▸ Problem description:
Find every line in the records below that holds the word "from", and copy each one.

▸ Data shown:
□ □ □
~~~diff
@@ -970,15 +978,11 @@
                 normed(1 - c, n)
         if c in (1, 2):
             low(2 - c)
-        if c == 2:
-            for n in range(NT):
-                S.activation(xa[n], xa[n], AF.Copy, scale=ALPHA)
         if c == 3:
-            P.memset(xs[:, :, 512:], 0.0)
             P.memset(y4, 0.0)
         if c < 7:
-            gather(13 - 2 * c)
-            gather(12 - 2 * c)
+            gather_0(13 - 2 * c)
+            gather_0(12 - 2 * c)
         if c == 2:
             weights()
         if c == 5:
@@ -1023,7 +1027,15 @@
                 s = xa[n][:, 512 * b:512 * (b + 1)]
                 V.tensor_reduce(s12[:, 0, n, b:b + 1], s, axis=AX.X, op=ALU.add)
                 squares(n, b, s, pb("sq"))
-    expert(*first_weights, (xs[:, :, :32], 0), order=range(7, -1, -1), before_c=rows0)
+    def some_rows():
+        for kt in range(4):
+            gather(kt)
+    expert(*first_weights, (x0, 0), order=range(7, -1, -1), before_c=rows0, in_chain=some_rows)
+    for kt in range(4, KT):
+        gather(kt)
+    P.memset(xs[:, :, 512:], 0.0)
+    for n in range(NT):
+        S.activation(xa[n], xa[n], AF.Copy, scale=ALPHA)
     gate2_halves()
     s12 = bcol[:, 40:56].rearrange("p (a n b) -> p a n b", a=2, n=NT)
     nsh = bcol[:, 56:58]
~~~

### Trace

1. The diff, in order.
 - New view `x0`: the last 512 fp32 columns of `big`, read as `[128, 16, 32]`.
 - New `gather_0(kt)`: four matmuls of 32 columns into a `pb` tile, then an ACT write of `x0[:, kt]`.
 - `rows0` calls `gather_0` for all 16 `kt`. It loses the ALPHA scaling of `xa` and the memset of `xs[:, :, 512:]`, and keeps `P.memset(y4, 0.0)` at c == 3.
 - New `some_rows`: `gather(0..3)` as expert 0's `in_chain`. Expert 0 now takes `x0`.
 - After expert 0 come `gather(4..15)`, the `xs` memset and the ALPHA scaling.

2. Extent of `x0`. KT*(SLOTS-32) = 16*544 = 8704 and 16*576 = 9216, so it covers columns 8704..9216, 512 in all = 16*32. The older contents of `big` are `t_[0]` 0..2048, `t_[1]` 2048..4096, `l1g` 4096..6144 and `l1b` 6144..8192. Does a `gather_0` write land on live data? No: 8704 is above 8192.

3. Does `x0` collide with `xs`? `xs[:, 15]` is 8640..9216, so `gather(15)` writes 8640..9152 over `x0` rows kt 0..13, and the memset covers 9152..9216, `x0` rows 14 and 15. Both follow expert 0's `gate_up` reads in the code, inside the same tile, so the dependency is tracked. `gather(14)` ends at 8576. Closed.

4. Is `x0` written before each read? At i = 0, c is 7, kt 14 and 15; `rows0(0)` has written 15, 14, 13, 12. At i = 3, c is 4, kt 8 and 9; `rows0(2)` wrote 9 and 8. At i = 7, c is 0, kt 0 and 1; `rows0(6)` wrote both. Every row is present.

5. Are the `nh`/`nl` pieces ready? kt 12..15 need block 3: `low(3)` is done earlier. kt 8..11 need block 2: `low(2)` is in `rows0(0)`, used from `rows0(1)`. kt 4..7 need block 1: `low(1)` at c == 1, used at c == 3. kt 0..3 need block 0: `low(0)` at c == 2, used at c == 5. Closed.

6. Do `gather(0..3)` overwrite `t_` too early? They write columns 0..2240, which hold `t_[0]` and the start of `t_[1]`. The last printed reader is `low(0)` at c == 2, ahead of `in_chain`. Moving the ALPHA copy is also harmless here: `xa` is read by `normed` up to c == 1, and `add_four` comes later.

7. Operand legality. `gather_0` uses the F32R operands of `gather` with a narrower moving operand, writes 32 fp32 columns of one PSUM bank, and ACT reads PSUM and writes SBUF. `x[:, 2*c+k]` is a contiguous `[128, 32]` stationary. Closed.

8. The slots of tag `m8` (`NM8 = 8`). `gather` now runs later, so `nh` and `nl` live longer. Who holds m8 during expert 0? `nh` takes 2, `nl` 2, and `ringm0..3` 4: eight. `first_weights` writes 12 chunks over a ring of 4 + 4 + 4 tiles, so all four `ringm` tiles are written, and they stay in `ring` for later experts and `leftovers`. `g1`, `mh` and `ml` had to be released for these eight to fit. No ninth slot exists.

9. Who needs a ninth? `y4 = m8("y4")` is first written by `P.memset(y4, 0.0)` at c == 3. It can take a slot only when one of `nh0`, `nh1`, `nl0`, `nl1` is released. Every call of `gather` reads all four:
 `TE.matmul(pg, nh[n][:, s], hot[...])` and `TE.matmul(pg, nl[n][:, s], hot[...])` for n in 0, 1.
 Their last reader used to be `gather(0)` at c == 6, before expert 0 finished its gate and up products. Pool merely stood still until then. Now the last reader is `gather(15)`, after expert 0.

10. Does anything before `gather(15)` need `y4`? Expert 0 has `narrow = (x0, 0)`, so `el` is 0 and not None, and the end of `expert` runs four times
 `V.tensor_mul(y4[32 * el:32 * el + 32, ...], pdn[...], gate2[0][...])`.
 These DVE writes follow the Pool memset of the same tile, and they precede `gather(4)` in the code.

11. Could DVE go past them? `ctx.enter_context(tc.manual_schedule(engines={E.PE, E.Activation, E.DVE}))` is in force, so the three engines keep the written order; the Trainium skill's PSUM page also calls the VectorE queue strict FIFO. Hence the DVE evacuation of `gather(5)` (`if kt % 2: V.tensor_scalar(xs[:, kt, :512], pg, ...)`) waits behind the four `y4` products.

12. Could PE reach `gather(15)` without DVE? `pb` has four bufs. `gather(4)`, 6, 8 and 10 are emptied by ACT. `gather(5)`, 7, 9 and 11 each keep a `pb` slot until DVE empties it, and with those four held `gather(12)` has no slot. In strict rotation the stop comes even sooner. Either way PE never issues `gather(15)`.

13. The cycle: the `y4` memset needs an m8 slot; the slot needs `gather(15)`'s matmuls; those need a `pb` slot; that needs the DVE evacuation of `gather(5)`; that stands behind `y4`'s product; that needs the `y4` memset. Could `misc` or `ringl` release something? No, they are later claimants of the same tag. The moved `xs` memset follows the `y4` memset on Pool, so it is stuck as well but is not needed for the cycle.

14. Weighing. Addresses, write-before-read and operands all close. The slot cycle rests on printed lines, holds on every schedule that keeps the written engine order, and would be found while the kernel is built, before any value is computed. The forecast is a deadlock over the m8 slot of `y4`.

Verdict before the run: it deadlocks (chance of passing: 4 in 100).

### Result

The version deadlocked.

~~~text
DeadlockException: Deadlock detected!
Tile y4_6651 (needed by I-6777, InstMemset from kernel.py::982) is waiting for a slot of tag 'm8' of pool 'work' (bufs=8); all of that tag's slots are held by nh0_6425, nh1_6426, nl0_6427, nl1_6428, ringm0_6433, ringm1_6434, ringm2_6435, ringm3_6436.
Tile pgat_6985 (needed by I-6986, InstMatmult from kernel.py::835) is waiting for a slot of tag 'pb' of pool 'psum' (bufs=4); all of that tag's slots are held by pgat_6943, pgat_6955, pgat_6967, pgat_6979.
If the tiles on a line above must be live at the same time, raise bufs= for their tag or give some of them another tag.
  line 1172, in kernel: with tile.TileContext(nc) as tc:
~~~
□ □ □
▸ Response box:
5. Are the `nh`/`nl` pieces ready? kt 12..15 need block 3: `low(3)` is done earlier. kt 8..11 need block 2: `low(2)` is in `rows0(0)`, used from `rows0(1)`. kt 4..7 need block 1: `low(1)` at c == 1, used at c == 3. kt 0..3 need block 0: `low(0)` at c == 2, used at c == 5. Closed.
Tile y4_6651 (needed by I-6777, InstMemset from kernel.py::982) is waiting for a slot of tag 'm8' of pool 'work' (bufs=8); all of that tag's slots are held by nh0_6425, nh1_6426, nl0_6427, nl1_6428, ringm0_6433, ringm1_6434, ringm2_6435, ringm3_6436.
Tile pgat_6985 (needed by I-6986, InstMatmult from kernel.py::835) is waiting for a slot of tag 'pb' of pool 'psum' (bufs=4); all of that tag's slots are held by pgat_6943, pgat_6955, pgat_6967, pgat_6979.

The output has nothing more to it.